··· PROVIDED ENTRIES

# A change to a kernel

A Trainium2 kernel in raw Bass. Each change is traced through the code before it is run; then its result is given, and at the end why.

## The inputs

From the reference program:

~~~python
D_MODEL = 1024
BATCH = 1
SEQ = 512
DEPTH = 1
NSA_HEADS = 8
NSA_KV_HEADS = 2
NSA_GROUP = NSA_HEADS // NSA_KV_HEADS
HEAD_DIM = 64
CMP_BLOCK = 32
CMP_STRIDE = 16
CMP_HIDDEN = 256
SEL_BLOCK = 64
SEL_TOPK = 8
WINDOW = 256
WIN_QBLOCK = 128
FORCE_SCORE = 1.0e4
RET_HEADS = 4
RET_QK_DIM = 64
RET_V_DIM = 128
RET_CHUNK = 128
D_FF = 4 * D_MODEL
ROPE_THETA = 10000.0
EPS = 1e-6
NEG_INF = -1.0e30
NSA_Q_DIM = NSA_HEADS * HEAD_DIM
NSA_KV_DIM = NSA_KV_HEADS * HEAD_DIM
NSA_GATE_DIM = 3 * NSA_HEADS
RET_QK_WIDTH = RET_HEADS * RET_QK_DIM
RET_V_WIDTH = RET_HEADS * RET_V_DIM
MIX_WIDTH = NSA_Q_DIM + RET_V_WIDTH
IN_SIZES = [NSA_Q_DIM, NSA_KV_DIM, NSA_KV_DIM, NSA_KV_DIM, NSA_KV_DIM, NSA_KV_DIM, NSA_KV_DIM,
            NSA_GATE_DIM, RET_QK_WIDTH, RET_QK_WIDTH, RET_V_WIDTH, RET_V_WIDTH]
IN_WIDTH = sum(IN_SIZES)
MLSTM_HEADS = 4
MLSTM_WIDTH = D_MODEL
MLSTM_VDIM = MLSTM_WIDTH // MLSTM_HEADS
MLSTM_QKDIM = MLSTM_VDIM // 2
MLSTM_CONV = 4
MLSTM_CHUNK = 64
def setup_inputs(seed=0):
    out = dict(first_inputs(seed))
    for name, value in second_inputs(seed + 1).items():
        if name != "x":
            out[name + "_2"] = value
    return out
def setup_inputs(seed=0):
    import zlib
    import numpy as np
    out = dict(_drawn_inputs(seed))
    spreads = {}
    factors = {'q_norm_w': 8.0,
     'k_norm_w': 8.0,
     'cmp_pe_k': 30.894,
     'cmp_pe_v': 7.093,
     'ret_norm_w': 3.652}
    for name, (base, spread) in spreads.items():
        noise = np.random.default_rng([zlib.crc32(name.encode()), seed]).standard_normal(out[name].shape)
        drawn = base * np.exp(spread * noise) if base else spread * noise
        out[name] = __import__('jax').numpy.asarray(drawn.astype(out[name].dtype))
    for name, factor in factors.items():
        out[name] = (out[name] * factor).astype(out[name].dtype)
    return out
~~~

······
··· PROVIDED ENTRIES

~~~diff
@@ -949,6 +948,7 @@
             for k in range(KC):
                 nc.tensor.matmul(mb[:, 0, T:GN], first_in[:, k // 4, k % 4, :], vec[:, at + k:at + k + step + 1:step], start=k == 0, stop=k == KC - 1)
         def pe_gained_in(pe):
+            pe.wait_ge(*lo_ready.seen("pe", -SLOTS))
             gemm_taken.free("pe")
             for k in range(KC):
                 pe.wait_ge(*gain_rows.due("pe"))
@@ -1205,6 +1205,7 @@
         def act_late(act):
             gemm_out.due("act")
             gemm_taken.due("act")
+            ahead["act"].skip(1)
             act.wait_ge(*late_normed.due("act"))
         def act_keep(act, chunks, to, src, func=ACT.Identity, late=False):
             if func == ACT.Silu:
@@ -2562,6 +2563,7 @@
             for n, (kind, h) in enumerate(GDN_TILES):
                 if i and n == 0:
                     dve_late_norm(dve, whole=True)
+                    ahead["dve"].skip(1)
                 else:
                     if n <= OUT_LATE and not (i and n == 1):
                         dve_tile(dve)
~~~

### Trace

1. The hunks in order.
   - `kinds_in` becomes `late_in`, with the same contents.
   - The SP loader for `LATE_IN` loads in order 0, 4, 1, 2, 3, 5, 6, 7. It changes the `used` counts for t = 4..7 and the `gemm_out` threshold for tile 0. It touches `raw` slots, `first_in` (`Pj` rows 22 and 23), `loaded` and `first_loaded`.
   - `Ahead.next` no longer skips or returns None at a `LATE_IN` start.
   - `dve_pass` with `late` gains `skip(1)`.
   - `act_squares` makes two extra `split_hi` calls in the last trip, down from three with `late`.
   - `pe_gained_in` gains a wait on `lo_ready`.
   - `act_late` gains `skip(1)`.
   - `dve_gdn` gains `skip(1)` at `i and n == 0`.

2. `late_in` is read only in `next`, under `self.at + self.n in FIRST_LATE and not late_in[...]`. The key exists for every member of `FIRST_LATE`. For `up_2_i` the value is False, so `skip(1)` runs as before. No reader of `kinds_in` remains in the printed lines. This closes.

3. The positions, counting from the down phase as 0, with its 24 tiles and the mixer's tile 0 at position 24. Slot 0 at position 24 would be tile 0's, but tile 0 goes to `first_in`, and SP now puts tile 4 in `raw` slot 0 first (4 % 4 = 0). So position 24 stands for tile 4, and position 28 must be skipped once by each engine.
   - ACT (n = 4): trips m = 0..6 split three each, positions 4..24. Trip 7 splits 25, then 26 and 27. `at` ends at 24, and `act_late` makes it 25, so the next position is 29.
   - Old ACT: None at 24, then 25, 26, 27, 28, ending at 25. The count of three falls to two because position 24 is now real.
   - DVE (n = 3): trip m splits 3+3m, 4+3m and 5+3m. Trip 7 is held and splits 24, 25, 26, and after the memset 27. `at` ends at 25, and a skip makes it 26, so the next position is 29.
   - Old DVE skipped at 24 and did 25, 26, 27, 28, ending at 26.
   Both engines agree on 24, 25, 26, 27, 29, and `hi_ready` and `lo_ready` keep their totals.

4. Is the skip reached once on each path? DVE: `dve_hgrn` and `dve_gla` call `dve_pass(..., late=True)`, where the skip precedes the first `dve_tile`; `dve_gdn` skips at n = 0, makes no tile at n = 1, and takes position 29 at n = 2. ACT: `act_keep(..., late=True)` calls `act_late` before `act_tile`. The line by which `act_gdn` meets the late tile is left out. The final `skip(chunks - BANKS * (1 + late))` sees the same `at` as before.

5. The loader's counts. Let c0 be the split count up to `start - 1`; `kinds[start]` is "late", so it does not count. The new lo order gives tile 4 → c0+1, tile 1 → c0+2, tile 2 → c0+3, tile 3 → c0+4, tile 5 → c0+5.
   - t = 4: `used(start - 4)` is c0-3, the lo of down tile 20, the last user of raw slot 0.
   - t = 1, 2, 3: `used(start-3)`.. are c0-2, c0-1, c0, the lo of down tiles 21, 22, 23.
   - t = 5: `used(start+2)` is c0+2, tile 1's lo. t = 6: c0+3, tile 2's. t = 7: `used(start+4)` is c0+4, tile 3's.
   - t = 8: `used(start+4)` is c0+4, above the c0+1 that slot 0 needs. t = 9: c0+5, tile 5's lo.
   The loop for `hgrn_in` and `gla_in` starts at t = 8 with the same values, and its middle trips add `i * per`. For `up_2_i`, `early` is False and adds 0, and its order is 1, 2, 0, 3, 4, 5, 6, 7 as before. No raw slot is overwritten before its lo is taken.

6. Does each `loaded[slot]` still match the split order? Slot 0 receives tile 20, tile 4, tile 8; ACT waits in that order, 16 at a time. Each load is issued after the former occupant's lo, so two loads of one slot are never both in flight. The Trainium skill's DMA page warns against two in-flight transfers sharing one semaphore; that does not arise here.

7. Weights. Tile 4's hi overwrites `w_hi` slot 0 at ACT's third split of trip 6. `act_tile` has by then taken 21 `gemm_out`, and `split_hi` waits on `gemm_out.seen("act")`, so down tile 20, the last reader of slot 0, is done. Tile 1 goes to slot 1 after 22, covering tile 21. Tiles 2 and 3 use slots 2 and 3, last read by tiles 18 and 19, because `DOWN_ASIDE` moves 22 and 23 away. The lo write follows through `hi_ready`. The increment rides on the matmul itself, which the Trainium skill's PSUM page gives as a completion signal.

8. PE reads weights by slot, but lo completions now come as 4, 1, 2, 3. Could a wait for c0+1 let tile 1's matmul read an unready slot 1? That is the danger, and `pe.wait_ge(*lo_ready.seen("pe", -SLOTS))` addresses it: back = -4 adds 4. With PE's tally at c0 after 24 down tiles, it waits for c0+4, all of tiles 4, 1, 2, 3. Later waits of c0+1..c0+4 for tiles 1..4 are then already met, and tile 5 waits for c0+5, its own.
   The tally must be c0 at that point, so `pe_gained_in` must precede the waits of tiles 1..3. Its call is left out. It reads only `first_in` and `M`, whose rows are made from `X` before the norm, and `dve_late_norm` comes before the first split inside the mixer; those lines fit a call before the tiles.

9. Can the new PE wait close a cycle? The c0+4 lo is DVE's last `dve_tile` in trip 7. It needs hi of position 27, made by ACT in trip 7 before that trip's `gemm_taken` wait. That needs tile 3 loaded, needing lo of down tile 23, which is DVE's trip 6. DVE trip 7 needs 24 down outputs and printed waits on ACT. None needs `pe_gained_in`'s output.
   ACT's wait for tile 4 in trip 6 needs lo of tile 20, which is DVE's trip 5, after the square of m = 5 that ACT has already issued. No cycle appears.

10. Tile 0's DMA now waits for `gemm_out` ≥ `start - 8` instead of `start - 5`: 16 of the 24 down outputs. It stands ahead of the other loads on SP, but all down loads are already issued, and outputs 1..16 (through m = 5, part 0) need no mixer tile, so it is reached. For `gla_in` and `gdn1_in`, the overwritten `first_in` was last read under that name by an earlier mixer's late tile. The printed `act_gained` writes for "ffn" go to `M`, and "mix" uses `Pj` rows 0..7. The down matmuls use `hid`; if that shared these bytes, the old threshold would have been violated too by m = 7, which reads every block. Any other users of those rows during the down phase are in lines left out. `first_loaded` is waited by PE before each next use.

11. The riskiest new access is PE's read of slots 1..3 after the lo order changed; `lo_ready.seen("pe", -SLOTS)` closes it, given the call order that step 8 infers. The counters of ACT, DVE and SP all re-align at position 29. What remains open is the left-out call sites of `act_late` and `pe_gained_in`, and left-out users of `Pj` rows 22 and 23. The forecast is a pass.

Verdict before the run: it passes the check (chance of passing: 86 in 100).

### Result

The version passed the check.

······
··· PROVIDED ENTRIES

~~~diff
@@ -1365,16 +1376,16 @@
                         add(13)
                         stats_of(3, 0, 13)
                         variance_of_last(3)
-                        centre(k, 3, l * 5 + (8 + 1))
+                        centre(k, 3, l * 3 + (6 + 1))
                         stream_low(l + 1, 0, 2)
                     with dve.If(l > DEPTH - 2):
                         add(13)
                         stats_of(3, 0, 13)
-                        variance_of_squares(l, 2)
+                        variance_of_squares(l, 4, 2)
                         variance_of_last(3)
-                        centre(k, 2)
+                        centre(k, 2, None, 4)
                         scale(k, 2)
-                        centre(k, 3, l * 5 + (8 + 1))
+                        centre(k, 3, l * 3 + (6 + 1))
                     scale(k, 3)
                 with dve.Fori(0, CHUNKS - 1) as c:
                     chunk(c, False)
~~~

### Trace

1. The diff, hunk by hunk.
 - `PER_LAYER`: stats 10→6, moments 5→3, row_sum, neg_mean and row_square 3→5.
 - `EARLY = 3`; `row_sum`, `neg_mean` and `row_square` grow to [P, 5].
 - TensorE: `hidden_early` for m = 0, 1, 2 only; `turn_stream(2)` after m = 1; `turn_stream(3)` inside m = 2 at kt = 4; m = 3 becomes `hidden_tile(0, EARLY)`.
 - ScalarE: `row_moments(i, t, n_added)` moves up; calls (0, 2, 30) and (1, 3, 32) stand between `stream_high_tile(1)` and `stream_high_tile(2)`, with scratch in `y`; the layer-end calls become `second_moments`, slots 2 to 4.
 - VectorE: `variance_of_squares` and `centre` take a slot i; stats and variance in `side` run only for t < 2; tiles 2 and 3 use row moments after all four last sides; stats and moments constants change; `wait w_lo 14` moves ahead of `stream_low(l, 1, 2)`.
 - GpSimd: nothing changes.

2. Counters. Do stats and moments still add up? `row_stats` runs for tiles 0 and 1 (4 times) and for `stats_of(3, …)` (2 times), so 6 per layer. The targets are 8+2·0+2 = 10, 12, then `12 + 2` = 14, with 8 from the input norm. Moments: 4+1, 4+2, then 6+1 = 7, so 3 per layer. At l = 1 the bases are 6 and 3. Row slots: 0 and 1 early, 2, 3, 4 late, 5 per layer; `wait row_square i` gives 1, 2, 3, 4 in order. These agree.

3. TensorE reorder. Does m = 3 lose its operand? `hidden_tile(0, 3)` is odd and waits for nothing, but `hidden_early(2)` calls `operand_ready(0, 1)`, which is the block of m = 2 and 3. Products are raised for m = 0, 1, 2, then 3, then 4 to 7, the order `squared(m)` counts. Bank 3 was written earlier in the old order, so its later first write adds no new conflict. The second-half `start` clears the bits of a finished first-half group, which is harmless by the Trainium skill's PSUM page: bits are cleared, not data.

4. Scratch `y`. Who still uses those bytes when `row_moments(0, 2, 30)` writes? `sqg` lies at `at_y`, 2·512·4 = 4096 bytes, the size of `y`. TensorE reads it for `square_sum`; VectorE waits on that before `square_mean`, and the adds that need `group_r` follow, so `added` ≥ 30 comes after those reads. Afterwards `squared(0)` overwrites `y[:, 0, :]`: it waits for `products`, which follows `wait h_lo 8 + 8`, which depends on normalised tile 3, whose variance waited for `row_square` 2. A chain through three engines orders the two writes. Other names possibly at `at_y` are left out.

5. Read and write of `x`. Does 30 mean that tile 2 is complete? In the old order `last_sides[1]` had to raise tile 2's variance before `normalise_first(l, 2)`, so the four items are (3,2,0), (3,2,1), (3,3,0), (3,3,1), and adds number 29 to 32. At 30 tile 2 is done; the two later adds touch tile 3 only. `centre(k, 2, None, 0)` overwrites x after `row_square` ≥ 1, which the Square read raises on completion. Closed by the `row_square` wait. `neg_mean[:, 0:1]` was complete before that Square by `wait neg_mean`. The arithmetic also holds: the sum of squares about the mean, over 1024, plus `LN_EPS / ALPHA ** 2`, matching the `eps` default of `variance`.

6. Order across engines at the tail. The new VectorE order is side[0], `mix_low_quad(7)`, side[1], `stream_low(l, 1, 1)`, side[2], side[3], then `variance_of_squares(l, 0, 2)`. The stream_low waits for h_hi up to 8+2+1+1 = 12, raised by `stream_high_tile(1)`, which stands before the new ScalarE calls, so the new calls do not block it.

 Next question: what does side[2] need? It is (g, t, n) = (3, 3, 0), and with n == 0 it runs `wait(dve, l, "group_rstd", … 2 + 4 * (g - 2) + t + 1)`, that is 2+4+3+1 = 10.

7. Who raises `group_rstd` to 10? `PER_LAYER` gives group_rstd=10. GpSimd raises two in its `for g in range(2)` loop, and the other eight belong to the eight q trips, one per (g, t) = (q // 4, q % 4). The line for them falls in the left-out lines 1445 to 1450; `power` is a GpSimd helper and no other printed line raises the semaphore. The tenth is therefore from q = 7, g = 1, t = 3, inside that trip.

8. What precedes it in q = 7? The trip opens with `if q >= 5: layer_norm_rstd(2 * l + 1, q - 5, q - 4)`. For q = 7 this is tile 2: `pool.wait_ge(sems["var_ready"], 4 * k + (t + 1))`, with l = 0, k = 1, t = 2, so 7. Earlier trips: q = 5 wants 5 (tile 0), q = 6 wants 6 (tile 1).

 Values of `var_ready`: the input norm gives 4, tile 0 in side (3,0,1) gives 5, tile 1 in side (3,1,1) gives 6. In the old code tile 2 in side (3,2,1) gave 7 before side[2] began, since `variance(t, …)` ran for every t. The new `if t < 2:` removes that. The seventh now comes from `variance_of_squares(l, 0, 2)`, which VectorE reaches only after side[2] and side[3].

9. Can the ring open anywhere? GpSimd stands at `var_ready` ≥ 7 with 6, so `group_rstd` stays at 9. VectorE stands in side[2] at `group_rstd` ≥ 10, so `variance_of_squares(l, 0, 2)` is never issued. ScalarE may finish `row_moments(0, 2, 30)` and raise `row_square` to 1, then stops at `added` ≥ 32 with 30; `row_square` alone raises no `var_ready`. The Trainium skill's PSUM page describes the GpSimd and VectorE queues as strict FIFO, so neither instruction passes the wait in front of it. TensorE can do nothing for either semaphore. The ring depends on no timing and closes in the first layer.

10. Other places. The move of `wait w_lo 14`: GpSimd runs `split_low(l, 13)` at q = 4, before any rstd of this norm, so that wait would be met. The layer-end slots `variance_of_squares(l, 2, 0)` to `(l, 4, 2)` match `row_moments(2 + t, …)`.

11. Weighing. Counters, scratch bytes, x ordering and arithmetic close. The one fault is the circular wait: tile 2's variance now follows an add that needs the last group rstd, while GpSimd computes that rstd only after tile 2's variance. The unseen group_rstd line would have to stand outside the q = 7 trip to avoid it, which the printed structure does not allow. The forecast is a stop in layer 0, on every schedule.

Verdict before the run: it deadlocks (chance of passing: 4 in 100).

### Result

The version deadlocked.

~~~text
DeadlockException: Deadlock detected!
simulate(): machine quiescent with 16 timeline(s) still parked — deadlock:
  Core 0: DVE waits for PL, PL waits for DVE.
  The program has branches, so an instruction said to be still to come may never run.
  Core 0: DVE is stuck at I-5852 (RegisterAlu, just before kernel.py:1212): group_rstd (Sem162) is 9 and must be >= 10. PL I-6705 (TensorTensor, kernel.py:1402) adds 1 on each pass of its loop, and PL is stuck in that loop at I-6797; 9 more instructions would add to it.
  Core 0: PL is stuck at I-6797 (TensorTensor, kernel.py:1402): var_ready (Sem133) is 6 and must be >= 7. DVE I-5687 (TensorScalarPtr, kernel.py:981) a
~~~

······

Which lines of the listing contain the word "loader"? Copy each of them.

   - The SP loader for `LATE_IN` loads in order 0, 4, 1, 2, 3, 5, 6, 7. It changes the `used` counts for t = 4..7 and the `gemm_out` threshold for tile 0. It touches `raw` slots, `first_in` (`Pj` rows 22 and 23), `loaded` and `first_loaded`.
5. The loader's counts. Let c0 be the split count up to `start - 1`; `kinds[start]` is "late", so it does not count. The new lo order gives tile 4 → c0+1, tile 1 → c0+2, tile 2 → c0+3, tile 3 → c0+4, tile 5 → c0+5.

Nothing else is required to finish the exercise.